Extracted records:
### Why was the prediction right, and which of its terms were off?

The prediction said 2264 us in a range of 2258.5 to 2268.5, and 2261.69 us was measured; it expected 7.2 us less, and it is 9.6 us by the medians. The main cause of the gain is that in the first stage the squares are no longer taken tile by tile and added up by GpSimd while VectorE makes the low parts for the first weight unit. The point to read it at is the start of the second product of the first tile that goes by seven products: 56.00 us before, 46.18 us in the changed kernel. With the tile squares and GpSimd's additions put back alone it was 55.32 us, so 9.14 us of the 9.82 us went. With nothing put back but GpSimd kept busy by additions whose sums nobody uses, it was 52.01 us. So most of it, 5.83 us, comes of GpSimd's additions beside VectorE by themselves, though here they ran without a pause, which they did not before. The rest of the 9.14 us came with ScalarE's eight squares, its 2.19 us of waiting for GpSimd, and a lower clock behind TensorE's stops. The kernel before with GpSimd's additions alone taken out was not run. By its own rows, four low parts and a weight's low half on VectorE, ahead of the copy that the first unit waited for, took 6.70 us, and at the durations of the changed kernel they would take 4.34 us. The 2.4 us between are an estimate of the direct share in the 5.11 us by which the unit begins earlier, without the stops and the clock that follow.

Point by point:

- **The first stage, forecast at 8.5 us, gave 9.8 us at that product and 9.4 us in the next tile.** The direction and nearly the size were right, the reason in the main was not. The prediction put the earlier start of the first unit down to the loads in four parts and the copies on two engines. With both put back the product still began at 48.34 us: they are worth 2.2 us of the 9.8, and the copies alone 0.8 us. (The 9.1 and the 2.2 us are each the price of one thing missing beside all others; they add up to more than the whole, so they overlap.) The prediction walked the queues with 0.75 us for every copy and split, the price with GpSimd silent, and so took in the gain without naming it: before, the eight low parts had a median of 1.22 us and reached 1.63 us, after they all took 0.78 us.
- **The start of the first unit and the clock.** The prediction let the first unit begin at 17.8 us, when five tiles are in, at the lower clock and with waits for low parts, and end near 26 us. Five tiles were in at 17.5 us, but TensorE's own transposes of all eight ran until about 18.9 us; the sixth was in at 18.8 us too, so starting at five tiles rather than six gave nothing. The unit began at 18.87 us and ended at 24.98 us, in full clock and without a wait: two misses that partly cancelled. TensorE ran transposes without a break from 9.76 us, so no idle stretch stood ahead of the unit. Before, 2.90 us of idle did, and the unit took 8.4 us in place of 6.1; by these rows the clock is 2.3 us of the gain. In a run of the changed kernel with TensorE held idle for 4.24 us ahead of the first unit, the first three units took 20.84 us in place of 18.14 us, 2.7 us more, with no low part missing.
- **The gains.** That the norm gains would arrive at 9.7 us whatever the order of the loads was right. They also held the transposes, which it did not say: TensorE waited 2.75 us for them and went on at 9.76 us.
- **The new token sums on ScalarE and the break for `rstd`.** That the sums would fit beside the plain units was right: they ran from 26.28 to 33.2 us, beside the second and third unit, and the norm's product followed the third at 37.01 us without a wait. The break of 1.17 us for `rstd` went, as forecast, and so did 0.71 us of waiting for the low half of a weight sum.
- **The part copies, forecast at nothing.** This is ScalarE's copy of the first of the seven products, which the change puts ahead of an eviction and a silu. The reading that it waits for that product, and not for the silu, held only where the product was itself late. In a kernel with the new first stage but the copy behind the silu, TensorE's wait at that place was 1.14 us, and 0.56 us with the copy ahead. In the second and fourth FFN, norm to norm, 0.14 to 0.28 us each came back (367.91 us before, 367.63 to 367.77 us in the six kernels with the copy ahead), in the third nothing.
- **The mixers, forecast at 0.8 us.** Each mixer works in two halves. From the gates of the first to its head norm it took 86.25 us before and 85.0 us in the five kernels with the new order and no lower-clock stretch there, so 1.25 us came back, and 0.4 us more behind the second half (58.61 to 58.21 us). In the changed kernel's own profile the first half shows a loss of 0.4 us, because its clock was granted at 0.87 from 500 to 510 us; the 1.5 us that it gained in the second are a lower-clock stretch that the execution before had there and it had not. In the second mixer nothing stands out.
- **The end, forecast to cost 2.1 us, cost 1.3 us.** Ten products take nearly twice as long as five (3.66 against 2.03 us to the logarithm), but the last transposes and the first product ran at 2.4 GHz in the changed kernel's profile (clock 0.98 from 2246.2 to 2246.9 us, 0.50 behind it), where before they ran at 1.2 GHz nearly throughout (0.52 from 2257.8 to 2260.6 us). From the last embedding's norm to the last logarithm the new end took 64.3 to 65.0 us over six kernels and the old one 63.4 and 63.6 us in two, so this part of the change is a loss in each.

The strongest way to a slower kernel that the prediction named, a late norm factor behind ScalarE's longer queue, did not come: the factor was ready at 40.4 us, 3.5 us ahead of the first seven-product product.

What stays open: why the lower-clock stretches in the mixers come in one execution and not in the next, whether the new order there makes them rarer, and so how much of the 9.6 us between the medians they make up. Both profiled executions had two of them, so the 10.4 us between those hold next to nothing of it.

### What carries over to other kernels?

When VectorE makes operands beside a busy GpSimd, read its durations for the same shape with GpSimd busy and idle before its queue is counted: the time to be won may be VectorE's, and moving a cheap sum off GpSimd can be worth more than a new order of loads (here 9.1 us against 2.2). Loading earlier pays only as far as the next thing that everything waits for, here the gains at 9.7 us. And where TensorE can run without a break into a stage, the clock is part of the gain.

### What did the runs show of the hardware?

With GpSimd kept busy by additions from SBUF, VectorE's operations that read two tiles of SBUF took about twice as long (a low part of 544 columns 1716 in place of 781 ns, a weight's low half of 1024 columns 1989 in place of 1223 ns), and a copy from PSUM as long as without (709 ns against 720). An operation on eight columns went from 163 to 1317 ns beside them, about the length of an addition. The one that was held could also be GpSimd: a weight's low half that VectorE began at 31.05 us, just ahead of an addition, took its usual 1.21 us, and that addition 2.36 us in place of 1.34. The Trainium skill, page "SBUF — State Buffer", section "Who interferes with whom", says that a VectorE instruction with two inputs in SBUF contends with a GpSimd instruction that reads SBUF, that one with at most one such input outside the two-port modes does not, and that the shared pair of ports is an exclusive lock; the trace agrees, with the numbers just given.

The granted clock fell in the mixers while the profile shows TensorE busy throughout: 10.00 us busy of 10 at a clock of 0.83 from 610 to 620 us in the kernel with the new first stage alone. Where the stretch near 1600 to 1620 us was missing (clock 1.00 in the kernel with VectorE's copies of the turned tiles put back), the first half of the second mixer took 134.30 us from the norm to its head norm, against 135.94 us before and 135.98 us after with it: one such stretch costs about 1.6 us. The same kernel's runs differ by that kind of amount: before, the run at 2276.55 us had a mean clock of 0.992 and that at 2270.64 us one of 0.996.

DESCRIPTION OF THE TASK: Using only the data above, copy out the lines that include the word "runs".

ANSWER TO THE PROBLEM:
### What did the runs show of the hardware?
The granted clock fell in the mixers while the profile shows TensorE busy throughout: 10.00 us busy of 10 at a clock of 0.83 from 610 to 620 us in the kernel with the new first stage alone. Where the stretch near 1600 to 1620 us was missing (clock 1.00 in the kernel with VectorE's copies of the turned tiles put back), the first half of the second mixer took 134.30 us from the norm to its head norm, against 135.94 us before and 135.98 us after with it: one such stretch costs about 1.6 us. The same kernel's runs differ by that kind of amount: before, the run at 2276.55 us had a mean clock of 0.992 and that at 2270.64 us one of 0.996.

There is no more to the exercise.